##### RECORDS FOR THIS TASK

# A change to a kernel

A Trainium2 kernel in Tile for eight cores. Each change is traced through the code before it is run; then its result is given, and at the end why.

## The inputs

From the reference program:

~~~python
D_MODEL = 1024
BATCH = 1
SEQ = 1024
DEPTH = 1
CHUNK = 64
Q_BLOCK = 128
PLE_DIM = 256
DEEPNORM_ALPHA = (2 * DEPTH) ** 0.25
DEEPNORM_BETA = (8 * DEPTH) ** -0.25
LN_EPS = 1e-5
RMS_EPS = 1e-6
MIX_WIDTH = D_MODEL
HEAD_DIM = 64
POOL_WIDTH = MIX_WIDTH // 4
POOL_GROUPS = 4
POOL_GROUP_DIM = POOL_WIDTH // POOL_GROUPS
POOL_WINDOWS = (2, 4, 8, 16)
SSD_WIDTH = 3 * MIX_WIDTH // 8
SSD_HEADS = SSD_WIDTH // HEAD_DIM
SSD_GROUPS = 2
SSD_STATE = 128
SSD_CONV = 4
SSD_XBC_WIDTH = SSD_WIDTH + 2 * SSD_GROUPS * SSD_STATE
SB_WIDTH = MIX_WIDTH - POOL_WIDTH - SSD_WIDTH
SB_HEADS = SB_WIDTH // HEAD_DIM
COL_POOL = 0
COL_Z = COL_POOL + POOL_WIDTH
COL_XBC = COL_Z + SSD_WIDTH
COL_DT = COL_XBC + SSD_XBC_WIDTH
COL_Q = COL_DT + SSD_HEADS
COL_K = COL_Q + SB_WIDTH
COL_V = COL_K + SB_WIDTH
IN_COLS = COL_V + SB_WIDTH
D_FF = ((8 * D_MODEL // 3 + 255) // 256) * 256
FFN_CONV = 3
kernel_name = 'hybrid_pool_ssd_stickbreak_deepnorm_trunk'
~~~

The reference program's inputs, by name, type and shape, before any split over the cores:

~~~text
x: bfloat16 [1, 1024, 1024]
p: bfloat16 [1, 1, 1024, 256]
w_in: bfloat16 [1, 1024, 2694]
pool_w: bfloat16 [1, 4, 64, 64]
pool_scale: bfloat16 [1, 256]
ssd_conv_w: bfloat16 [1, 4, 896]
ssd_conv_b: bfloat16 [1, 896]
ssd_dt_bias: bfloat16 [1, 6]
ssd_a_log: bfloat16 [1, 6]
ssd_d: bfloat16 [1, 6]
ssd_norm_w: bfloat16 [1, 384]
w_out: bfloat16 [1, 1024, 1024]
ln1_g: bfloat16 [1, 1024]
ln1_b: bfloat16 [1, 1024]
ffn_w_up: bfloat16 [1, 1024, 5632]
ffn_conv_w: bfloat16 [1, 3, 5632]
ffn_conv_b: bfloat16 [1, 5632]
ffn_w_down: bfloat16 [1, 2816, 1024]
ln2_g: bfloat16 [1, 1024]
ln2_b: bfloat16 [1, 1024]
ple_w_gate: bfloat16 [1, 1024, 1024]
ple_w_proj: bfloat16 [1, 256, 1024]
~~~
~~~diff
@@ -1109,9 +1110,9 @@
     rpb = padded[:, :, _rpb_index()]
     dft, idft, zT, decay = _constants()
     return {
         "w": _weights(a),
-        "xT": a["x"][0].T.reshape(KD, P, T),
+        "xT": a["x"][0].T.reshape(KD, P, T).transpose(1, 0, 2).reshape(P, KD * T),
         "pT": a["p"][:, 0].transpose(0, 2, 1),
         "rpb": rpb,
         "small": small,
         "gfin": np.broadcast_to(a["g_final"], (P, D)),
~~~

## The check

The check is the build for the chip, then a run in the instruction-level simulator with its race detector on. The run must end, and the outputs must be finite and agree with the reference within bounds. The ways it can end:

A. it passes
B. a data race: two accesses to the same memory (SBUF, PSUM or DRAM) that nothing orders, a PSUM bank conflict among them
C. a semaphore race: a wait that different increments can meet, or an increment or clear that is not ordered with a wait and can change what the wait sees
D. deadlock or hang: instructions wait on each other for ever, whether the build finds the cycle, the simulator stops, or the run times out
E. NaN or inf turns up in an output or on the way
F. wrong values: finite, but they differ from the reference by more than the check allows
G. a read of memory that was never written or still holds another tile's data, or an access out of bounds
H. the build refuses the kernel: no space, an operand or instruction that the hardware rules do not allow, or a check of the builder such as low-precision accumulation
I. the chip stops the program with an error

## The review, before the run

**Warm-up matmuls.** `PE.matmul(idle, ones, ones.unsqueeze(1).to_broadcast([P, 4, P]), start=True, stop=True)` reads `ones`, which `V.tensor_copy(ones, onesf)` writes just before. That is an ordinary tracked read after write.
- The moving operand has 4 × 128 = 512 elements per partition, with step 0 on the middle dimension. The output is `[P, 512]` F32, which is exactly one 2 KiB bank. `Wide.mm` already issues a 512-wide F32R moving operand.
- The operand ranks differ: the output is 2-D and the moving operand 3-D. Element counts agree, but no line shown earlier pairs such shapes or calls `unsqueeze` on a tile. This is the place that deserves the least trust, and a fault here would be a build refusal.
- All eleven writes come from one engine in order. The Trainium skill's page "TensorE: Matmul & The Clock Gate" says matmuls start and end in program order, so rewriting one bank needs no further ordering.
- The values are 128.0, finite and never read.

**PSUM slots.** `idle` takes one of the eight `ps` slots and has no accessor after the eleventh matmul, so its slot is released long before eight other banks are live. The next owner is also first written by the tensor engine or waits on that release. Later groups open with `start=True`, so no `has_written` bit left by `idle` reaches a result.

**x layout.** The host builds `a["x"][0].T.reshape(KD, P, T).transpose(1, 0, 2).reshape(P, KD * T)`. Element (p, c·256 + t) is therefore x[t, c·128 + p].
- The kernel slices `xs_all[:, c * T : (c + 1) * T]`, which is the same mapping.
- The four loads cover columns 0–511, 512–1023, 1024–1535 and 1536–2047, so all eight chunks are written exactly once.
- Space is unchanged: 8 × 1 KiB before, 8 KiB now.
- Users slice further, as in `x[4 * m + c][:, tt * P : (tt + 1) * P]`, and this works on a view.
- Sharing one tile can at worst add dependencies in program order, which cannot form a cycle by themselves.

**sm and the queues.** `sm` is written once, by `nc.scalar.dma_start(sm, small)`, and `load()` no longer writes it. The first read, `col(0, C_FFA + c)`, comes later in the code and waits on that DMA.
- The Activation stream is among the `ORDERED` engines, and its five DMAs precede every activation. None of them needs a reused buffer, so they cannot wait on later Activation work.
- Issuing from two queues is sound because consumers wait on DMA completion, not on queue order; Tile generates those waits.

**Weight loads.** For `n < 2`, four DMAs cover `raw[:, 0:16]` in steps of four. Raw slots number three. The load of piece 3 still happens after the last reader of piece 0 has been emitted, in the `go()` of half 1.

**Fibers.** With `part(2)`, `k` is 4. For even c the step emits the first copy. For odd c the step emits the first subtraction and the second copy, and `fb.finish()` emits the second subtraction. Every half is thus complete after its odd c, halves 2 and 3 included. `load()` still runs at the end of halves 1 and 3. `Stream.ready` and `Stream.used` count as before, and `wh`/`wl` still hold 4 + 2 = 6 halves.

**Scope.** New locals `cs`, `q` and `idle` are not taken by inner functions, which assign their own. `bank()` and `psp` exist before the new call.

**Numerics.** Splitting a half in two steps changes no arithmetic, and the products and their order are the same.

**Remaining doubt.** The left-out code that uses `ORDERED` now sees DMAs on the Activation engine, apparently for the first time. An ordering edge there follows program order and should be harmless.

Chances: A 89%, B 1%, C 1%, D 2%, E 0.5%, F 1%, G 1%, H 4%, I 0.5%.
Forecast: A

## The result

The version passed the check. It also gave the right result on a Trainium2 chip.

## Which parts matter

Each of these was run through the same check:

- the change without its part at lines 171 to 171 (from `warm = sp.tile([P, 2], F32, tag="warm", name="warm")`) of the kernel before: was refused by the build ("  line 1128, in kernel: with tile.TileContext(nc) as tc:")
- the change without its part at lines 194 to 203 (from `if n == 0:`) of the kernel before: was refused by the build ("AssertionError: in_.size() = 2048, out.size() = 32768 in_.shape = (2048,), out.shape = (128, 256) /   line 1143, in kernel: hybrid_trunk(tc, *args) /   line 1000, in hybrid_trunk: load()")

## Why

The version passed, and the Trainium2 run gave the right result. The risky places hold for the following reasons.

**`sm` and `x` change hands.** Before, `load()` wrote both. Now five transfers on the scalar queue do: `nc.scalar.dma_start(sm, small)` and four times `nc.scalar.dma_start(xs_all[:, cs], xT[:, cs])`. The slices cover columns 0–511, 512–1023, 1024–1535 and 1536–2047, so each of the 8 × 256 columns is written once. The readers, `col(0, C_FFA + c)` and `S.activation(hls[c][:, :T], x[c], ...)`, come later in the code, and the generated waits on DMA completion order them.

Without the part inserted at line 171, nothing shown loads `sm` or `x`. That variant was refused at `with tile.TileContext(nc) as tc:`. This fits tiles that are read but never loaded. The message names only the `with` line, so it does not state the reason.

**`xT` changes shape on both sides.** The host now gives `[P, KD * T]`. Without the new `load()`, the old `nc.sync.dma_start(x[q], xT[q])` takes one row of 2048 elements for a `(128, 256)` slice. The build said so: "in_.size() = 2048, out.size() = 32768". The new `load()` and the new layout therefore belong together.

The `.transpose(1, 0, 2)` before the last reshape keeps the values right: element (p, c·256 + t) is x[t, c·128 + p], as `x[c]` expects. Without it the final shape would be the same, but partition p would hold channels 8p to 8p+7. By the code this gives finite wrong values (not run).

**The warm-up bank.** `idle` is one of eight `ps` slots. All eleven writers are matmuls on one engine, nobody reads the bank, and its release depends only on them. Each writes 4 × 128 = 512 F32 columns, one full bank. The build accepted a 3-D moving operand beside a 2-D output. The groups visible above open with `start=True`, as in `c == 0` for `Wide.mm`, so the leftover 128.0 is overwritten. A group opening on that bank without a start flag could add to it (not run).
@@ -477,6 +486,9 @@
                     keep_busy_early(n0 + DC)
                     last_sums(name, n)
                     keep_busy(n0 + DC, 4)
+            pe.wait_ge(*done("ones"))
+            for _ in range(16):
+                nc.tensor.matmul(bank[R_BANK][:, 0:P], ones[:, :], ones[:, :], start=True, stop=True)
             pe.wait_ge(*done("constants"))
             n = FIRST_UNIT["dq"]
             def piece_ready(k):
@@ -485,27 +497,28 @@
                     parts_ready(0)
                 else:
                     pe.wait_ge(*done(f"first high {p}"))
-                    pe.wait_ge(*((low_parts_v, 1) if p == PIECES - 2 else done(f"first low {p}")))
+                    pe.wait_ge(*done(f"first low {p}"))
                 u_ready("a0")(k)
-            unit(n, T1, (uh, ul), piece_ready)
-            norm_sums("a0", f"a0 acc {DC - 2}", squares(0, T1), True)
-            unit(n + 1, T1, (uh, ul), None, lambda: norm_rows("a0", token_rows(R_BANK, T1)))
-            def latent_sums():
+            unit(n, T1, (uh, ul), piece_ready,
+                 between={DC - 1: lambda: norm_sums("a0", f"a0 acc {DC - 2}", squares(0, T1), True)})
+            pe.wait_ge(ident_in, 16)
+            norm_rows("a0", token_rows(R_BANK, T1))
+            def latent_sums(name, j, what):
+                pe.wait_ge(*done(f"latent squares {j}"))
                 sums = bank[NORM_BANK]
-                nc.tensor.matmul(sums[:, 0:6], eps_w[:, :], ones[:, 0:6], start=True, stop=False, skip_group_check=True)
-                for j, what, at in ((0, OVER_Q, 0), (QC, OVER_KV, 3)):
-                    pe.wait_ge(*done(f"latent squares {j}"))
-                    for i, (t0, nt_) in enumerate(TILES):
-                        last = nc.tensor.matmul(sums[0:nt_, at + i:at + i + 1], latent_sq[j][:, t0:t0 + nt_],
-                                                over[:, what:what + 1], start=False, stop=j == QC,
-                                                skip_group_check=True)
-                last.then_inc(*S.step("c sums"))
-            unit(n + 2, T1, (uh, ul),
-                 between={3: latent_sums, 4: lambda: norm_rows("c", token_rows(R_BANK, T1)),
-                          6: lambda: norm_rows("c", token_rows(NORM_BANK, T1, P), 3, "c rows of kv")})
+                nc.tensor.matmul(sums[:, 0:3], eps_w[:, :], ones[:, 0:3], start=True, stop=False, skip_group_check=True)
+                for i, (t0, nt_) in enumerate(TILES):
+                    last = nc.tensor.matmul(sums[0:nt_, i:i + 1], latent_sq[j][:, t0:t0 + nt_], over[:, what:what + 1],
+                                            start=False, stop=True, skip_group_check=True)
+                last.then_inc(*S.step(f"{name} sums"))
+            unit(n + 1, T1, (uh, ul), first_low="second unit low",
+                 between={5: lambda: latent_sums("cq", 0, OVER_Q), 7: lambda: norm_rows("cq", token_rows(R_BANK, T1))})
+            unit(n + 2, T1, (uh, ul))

##########

WORK ITEM =>
Which lines in the data hold the string "would"? Copy each of them.

SOLUTION BELOW =>
- The operand ranks differ: the output is 2-D and the moving operand 3-D. Element counts agree, but no line shown earlier pairs such shapes or calls `unsqueeze` on a tile. This is the place that deserves the least trust, and a fault here would be a build refusal.
The `.transpose(1, 0, 2)` before the last reshape keeps the values right: element (p, c·256 + t) is x[t, c·128 + p], as `x[c]` expects. Without it the final shape would be the same, but partition p would hold channels 8p to 8p+7. By the code this gives finite wrong values (not run).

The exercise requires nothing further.